# INSTRUCTIONS FOR THE TASK
Copy each line containing the word "lambda" from the records that follow, please.

Recorded data
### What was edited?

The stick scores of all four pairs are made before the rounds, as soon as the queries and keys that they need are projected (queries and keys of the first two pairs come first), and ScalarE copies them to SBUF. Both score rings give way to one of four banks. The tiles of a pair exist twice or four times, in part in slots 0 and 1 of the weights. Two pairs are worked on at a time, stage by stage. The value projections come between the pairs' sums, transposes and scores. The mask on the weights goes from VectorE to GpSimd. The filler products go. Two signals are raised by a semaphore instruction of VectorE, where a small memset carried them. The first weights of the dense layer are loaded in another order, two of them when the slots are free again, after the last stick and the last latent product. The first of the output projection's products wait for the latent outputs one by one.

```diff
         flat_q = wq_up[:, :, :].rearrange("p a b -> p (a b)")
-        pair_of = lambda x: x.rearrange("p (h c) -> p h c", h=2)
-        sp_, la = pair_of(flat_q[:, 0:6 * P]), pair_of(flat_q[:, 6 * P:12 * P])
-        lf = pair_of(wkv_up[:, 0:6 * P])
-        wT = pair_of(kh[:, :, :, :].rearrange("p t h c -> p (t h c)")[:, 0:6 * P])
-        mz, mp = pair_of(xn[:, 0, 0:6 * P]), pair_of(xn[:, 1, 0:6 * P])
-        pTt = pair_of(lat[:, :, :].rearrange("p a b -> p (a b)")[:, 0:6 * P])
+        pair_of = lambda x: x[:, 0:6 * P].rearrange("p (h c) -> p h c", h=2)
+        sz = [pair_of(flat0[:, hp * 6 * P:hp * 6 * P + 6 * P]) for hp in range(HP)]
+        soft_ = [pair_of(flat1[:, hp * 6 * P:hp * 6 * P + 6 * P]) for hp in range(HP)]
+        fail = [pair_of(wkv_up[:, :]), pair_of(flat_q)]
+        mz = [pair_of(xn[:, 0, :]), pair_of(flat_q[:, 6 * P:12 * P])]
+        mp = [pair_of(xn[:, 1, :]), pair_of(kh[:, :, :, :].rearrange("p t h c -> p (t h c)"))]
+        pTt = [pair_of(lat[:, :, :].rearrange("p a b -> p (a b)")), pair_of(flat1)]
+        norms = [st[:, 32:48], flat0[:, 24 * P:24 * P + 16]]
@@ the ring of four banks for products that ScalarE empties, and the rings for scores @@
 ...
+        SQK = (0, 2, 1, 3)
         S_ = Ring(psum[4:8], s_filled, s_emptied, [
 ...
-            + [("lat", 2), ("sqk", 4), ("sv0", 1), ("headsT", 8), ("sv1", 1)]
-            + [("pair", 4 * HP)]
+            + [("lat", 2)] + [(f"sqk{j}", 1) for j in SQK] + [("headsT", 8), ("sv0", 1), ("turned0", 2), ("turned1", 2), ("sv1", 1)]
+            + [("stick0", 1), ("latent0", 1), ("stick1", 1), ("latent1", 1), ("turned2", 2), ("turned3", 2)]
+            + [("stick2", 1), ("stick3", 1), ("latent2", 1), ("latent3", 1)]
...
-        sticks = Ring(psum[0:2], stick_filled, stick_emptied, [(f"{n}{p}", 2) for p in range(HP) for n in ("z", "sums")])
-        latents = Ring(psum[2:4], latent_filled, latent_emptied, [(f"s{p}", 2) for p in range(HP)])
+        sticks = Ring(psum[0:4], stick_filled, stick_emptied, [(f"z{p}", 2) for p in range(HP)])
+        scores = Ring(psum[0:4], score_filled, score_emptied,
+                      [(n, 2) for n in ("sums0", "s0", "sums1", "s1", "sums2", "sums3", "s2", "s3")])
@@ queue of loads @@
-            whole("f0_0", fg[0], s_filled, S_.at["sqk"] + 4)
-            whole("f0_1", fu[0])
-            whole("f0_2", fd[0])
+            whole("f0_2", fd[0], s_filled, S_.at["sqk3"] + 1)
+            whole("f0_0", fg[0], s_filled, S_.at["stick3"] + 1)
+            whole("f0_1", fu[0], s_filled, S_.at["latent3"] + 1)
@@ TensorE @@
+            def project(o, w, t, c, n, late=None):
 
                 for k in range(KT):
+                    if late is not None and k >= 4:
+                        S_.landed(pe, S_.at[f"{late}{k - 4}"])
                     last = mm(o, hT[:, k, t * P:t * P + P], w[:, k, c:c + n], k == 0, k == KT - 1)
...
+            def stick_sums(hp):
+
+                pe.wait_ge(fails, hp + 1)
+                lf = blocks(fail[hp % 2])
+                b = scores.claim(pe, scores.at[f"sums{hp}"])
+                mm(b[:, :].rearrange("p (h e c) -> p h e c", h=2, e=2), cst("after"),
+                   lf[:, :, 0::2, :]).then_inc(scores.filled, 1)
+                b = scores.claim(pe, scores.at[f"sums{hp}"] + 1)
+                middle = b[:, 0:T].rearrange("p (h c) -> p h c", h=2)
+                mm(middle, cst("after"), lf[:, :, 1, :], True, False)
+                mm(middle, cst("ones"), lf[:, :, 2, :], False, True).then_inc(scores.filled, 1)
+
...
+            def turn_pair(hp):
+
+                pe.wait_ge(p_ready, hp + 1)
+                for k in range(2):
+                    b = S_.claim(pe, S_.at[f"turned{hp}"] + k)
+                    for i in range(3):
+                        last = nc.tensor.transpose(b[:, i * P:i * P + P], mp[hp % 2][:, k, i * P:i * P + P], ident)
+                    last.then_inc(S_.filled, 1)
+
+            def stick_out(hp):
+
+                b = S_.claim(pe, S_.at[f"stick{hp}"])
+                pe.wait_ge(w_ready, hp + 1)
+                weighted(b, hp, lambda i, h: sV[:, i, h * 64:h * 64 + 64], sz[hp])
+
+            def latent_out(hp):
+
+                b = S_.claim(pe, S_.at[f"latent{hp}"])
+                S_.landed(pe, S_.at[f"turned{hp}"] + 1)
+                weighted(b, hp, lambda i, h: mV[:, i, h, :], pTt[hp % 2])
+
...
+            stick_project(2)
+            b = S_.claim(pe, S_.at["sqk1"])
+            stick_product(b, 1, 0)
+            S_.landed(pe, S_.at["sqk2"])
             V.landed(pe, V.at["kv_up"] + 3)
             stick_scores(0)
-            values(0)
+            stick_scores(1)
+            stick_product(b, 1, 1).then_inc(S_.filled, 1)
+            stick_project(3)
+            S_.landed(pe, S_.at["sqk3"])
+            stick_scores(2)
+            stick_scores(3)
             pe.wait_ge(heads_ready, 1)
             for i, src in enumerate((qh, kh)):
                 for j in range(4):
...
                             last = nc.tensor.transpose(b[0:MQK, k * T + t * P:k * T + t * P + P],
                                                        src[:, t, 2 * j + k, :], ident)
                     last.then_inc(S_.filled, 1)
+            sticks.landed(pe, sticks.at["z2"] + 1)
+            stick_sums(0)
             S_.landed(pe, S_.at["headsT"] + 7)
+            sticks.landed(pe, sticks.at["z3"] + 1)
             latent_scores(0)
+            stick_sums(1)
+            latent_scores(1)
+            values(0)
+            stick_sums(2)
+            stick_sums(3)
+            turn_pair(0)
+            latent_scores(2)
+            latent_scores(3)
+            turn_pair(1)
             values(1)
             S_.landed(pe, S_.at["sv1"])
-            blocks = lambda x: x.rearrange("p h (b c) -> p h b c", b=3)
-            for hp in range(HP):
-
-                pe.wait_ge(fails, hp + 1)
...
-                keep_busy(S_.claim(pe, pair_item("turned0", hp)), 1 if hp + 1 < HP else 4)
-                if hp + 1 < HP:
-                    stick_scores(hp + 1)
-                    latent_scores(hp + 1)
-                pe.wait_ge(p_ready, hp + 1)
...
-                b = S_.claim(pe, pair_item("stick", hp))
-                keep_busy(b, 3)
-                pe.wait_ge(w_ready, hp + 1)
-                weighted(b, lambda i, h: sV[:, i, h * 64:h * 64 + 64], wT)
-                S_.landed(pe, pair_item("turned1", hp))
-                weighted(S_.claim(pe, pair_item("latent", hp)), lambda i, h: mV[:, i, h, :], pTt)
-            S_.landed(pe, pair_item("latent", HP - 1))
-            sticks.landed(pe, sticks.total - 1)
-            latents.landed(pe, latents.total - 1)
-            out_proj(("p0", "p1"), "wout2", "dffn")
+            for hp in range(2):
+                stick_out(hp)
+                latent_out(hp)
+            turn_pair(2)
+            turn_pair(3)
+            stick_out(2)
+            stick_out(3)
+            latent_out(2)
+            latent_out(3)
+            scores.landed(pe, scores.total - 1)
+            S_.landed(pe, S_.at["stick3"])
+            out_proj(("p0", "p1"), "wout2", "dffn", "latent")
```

# ANSWER TO THIS PROBLEM
-        pair_of = lambda x: x.rearrange("p (h c) -> p h c", h=2)
+        pair_of = lambda x: x[:, 0:6 * P].rearrange("p (h c) -> p h c", h=2)
+                weighted(b, hp, lambda i, h: sV[:, i, h * 64:h * 64 + 64], sz[hp])
+                weighted(b, hp, lambda i, h: mV[:, i, h, :], pTt[hp % 2])
-            blocks = lambda x: x.rearrange("p h (b c) -> p h b c", b=3)
-                weighted(b, lambda i, h: sV[:, i, h * 64:h * 64 + 64], wT)
-                weighted(S_.claim(pe, pair_item("latent", hp)), lambda i, h: mV[:, i, h, :], pTt)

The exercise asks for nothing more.